Task description - Reproduce, from the lines below, exactly the stretch that begins at the line containing "13. Last unit." and ends at the line containing "15. The order", both included.

Data to process -
►
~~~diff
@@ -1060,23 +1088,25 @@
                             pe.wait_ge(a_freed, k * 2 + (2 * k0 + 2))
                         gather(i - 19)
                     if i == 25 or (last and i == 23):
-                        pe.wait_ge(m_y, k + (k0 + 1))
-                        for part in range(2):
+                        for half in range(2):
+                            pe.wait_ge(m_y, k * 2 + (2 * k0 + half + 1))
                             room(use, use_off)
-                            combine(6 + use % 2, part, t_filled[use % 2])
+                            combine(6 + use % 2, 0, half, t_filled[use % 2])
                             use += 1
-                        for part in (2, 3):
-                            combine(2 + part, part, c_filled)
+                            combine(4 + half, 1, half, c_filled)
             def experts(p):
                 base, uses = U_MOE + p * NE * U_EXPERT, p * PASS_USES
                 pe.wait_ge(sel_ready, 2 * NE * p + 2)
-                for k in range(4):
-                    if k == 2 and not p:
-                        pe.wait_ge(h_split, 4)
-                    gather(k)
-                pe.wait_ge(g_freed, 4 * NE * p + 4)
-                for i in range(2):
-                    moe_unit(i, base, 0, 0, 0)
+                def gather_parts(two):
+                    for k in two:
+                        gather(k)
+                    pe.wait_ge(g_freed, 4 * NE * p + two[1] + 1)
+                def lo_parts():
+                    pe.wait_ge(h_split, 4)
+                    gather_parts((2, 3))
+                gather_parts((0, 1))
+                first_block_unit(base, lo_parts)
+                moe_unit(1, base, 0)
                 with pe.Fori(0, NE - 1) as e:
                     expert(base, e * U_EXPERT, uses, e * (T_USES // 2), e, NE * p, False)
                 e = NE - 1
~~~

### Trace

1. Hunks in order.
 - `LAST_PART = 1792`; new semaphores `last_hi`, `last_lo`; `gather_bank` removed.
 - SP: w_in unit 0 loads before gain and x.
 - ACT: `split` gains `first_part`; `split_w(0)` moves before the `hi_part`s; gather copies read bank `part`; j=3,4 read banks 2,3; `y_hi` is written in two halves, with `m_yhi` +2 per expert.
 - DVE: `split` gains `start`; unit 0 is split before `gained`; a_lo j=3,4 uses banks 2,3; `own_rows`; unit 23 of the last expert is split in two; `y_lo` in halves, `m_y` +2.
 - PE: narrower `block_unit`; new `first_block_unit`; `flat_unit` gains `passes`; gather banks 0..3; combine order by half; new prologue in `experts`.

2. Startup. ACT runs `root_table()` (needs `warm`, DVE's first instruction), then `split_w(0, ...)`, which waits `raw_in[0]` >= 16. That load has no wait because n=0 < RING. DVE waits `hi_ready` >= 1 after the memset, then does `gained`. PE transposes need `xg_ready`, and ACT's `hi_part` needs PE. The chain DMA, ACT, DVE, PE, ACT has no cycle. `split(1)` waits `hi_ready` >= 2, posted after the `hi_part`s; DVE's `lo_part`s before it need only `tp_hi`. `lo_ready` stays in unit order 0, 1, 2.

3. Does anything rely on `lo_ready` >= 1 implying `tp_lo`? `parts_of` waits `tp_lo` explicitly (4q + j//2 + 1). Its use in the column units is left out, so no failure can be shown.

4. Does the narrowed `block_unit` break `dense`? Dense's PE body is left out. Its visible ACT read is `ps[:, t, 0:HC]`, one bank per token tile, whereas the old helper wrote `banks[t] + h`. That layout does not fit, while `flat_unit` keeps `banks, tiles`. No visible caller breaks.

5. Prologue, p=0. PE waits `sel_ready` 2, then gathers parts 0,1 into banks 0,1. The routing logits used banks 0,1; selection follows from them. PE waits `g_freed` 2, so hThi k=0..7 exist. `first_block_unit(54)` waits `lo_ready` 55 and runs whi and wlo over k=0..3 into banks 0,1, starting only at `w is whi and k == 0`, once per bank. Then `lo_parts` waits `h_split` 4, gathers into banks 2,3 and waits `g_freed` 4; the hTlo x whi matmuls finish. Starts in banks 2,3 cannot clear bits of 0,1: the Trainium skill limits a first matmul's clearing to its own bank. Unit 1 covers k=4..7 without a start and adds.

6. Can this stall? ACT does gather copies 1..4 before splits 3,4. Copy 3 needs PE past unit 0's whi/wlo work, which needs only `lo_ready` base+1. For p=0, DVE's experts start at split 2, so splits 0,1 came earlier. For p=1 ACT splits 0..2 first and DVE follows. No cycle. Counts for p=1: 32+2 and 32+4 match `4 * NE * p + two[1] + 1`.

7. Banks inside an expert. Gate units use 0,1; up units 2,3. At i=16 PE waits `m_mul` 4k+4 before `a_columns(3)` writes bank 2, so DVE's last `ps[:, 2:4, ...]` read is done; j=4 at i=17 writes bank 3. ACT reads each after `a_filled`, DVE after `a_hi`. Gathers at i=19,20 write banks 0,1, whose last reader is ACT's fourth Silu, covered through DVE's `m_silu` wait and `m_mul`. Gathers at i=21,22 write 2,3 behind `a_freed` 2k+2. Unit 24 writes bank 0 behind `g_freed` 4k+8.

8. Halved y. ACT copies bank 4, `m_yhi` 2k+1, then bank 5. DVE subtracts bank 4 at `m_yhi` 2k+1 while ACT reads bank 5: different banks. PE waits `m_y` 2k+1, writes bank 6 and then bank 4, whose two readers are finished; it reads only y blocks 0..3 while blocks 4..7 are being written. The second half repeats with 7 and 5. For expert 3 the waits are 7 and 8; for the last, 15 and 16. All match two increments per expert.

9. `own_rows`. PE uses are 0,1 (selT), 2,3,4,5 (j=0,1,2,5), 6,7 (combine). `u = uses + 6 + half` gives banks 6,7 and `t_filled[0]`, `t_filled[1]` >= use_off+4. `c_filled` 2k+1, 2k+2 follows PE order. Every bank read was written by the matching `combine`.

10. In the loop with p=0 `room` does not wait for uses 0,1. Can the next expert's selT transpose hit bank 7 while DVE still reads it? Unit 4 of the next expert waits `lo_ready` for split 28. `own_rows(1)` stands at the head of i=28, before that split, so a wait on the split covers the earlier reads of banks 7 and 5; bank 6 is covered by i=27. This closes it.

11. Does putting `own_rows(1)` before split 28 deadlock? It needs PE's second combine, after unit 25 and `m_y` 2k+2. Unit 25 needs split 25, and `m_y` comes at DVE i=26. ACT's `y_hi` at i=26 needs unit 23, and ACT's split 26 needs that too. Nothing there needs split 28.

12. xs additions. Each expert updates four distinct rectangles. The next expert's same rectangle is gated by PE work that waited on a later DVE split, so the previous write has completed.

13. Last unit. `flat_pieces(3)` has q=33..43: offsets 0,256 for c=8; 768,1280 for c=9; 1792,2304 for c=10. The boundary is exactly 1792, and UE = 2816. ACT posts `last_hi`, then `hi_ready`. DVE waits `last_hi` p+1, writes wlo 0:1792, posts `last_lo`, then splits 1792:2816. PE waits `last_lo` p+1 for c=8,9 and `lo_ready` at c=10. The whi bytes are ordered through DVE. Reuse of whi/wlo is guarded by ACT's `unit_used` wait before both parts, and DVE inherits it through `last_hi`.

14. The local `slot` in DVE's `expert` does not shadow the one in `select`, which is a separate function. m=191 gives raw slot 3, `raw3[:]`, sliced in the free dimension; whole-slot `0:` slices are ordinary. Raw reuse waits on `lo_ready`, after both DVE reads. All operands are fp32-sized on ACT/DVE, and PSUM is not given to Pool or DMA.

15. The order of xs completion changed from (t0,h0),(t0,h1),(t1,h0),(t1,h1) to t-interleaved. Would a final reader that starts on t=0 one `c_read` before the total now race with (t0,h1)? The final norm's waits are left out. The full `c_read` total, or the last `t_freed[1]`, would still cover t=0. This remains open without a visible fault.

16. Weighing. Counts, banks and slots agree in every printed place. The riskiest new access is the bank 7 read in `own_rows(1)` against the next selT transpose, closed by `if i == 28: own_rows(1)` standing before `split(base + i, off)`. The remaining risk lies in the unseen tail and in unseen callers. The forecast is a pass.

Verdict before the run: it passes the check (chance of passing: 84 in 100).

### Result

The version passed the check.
◄
The answer -
13. Last unit. `flat_pieces(3)` has q=33..43: offsets 0,256 for c=8; 768,1280 for c=9; 1792,2304 for c=10. The boundary is exactly 1792, and UE = 2816. ACT posts `last_hi`, then `hi_ready`. DVE waits `last_hi` p+1, writes wlo 0:1792, posts `last_lo`, then splits 1792:2816. PE waits `last_lo` p+1 for c=8,9 and `lo_ready` at c=10. The whi bytes are ordered through DVE. Reuse of whi/wlo is guarded by ACT's `unit_used` wait before both parts, and DVE inherits it through `last_hi`.

14. The local `slot` in DVE's `expert` does not shadow the one in `select`, which is a separate function. m=191 gives raw slot 3, `raw3[:]`, sliced in the free dimension; whole-slot `0:` slices are ordinary. Raw reuse waits on `lo_ready`, after both DVE reads. All operands are fp32-sized on ACT/DVE, and PSUM is not given to Pool or DMA.

15. The order of xs completion changed from (t0,h0),(t0,h1),(t1,h0),(t1,h1) to t-interleaved. Would a final reader that starts on t=0 one `c_read` before the total now race with (t0,h1)? The final norm's waits are left out. The full `c_read` total, or the last `t_freed[1]`, would still cover t=0. This remains open without a visible fault.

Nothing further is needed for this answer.